● Task statement
Every line below between the line holding "The near version wrote" and the line holding "The trace in hindsight. The forecast was", inclusive, should be repeated exactly, and all other lines omitted.

/---

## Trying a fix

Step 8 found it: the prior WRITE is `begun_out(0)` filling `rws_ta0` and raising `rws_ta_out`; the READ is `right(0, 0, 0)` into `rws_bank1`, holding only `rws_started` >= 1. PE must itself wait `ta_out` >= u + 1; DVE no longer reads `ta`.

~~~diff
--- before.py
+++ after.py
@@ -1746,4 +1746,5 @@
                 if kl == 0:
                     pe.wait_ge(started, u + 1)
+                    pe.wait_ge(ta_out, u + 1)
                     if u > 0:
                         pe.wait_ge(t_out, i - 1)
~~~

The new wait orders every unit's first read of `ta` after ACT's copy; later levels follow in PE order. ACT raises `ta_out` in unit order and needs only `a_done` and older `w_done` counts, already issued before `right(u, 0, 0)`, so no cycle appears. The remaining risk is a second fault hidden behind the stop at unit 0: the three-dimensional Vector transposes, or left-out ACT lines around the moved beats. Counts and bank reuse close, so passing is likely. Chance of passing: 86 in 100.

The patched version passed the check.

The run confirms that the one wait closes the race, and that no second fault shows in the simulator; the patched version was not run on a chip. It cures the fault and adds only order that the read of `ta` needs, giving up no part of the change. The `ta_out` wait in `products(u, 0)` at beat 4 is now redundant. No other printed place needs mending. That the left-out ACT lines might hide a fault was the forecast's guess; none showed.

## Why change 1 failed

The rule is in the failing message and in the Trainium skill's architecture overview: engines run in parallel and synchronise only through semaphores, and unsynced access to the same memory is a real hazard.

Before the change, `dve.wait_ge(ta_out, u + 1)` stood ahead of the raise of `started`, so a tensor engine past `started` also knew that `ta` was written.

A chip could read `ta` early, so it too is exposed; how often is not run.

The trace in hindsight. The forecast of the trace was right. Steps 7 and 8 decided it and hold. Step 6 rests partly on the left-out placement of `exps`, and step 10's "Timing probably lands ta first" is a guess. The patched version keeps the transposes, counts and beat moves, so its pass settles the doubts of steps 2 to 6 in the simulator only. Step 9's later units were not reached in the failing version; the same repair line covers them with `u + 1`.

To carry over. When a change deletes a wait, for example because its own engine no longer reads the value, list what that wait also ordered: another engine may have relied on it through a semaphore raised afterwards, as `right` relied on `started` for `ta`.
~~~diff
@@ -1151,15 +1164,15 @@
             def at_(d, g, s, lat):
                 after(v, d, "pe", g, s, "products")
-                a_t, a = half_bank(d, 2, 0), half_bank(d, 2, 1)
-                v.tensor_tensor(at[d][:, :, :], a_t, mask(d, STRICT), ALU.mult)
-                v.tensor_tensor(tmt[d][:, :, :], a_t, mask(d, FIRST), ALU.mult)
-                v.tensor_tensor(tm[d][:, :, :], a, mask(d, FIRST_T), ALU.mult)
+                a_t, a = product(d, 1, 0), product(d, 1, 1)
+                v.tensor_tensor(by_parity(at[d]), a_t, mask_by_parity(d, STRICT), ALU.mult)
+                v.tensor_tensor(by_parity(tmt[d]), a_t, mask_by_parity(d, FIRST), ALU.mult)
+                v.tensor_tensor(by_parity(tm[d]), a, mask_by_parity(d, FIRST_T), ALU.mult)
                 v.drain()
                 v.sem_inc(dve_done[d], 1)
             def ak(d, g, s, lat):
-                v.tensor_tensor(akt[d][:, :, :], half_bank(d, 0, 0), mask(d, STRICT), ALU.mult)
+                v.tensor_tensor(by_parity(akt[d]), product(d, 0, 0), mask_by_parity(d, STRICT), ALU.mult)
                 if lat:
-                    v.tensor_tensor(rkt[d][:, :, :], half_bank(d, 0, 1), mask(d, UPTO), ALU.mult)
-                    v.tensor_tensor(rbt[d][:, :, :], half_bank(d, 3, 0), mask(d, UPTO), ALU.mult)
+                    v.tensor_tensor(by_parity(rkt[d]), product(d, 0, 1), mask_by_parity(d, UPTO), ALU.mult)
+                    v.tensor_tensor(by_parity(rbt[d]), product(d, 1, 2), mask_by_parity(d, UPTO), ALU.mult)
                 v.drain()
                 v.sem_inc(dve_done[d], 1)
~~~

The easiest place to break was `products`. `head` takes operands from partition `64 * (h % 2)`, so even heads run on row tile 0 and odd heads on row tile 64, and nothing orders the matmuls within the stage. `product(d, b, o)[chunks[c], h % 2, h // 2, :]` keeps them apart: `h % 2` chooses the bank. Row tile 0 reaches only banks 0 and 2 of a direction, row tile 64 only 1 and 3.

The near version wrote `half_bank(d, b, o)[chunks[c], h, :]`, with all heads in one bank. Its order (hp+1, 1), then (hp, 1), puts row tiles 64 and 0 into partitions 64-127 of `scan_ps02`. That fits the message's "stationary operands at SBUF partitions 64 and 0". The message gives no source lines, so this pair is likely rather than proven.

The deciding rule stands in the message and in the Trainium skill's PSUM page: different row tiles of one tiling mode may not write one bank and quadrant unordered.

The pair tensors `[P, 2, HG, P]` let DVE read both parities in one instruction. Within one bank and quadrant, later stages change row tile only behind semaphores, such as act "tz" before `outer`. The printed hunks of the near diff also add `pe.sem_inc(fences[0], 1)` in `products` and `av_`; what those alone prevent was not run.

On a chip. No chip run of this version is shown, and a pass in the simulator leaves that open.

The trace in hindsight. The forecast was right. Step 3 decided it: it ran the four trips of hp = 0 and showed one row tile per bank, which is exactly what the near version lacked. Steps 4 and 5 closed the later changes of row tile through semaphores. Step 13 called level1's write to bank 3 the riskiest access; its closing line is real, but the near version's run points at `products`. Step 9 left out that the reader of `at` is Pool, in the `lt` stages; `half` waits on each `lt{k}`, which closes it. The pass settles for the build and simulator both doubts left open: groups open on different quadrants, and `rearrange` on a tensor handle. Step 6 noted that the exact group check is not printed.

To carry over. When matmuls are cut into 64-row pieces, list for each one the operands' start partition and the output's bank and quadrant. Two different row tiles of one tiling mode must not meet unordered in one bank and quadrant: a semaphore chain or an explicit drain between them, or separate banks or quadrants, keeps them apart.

\---

● Solution to this exercise
The near version wrote `half_bank(d, b, o)[chunks[c], h, :]`, with all heads in one bank. Its order (hp+1, 1), then (hp, 1), puts row tiles 64 and 0 into partitions 64-127 of `scan_ps02`. That fits the message's "stationary operands at SBUF partitions 64 and 0". The message gives no source lines, so this pair is likely rather than proven.

The deciding rule stands in the message and in the Trainium skill's PSUM page: different row tiles of one tiling mode may not write one bank and quadrant unordered.

The pair tensors `[P, 2, HG, P]` let DVE read both parities in one instruction. Within one bank and quadrant, later stages change row tile only behind semaphores, such as act "tz" before `outer`. The printed hunks of the near diff also add `pe.sem_inc(fences[0], 1)` in `products` and `av_`; what those alone prevent was not run.

On a chip. No chip run of this version is shown, and a pass in the simulator leaves that open.

The trace in hindsight. The forecast was right. Step 3 decided it: it ran the four trips of hp = 0 and showed one row tile per bank, which is exactly what the near version lacked. Steps 4 and 5 closed the later changes of row tile through semaphores. Step 13 called level1's write to bank 3 the riskiest access; its closing line is real, but the near version's run points at `products`. Step 9 left out that the reader of `at` is Pool, in the `lt` stages; `half` waits on each `lt{k}`, which closes it. The pass settles for the build and simulator both doubts left open: groups open on different quadrants, and `rearrange` on a tensor handle. Step 6 noted that the exact group check is not printed.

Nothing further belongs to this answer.